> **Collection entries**
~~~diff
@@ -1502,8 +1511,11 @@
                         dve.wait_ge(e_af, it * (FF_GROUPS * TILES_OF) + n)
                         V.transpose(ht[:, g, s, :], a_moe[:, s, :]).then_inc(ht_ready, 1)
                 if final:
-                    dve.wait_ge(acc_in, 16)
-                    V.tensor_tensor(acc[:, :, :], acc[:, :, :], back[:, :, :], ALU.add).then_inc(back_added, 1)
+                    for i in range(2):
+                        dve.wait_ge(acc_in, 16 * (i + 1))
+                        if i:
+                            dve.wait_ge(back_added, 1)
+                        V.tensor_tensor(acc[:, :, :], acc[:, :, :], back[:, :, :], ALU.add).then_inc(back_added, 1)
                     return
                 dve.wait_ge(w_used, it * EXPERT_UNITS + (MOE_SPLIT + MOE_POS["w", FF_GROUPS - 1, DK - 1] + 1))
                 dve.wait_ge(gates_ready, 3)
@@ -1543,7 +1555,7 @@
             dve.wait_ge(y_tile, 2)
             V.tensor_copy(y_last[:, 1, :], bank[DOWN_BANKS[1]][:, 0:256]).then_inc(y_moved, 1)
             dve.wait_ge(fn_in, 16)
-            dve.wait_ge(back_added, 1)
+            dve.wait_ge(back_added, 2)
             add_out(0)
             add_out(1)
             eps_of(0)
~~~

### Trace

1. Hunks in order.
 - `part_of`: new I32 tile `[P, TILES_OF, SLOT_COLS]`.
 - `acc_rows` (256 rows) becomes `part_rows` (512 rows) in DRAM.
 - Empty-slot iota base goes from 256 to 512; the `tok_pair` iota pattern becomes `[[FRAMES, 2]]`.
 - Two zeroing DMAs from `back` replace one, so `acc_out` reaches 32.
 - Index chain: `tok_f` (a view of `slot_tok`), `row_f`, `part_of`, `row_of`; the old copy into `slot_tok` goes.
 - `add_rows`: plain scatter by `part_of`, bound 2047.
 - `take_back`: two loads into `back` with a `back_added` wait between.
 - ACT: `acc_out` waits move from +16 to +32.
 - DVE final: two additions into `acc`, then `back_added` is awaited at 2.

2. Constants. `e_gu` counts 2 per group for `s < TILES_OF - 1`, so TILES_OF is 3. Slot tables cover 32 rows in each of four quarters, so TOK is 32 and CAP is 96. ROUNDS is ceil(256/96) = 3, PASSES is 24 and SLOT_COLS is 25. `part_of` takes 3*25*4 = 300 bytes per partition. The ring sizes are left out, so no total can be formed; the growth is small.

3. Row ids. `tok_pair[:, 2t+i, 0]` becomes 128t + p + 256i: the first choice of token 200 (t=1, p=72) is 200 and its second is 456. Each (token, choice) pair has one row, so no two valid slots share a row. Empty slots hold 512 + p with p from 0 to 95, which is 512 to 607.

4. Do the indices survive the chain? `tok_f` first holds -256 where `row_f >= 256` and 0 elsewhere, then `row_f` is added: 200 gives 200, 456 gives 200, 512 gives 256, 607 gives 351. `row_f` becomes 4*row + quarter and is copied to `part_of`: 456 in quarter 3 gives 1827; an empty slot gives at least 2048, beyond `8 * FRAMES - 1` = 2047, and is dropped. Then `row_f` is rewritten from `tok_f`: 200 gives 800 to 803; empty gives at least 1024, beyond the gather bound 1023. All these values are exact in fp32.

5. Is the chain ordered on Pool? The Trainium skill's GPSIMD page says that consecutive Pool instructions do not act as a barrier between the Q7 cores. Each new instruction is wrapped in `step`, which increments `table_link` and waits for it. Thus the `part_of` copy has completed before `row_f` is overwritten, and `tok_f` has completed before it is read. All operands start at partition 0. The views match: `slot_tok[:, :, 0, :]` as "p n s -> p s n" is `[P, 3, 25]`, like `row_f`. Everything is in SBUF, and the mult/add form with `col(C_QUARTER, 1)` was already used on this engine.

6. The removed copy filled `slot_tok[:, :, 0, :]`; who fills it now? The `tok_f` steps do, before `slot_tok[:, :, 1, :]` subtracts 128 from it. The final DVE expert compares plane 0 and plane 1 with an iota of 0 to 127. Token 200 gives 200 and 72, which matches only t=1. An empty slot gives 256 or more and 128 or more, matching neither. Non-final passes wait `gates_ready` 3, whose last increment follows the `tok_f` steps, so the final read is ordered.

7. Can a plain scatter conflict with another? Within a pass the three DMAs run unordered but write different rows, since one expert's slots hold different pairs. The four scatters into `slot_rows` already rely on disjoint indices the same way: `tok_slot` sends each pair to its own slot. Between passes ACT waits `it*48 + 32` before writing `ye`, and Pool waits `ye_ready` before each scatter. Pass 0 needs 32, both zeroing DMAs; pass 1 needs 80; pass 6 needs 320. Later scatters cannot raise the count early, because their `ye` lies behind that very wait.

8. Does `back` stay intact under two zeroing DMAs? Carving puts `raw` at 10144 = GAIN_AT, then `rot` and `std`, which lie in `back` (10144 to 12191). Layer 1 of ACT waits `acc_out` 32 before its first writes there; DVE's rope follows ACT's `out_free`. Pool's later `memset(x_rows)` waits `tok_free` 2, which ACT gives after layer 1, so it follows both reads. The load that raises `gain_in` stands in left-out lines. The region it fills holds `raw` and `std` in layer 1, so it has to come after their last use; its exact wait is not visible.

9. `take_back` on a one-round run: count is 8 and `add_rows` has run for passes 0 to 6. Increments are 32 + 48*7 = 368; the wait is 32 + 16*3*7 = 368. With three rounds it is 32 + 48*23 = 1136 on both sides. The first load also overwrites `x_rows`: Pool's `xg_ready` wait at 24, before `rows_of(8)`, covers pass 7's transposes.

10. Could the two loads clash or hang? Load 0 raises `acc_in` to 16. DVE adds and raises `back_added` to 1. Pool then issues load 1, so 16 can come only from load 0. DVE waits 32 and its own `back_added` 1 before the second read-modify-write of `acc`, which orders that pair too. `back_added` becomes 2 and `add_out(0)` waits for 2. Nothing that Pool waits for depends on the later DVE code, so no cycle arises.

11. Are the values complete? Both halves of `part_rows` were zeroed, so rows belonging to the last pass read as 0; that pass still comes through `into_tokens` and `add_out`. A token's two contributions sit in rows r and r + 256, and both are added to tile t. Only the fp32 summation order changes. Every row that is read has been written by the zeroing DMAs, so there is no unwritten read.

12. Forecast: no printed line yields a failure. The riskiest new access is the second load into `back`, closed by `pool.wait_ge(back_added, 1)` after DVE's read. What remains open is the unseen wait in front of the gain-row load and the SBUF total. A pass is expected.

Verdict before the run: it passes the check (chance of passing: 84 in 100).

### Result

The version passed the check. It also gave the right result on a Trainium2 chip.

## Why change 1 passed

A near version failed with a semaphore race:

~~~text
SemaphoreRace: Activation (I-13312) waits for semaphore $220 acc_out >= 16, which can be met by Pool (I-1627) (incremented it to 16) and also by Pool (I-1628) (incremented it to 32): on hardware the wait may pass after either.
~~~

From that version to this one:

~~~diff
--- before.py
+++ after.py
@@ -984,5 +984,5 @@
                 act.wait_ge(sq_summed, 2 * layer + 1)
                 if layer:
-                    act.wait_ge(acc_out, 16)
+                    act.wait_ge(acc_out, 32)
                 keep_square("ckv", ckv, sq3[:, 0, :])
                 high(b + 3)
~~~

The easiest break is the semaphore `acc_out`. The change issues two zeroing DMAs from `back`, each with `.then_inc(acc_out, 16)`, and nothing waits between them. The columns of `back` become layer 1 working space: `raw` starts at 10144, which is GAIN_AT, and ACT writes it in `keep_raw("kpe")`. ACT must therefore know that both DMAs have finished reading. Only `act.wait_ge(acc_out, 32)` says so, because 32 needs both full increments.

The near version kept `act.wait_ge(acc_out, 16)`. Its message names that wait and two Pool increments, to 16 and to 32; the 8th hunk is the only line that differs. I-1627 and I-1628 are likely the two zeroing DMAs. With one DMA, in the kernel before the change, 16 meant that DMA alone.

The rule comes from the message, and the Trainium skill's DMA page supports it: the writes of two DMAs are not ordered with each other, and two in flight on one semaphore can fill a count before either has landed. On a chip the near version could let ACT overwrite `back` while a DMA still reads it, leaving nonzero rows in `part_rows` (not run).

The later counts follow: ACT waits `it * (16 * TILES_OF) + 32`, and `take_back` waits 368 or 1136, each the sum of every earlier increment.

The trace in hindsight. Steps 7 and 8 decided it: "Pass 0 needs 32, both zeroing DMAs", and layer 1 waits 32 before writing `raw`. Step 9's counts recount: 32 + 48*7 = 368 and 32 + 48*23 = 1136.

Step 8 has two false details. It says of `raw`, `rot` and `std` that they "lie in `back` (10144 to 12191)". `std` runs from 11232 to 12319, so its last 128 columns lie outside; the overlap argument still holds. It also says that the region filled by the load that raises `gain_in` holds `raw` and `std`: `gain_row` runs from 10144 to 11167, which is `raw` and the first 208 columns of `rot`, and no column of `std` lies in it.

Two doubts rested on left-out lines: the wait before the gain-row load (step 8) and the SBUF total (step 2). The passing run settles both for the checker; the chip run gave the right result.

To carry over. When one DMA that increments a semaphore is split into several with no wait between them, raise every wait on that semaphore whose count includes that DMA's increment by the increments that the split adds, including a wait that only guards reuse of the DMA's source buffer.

> **WORK REQUIRED**
Lines of the data that include the string "goes" are to be counted; report the total by itself.

> **ANSWER TO THIS EXERCISE**
2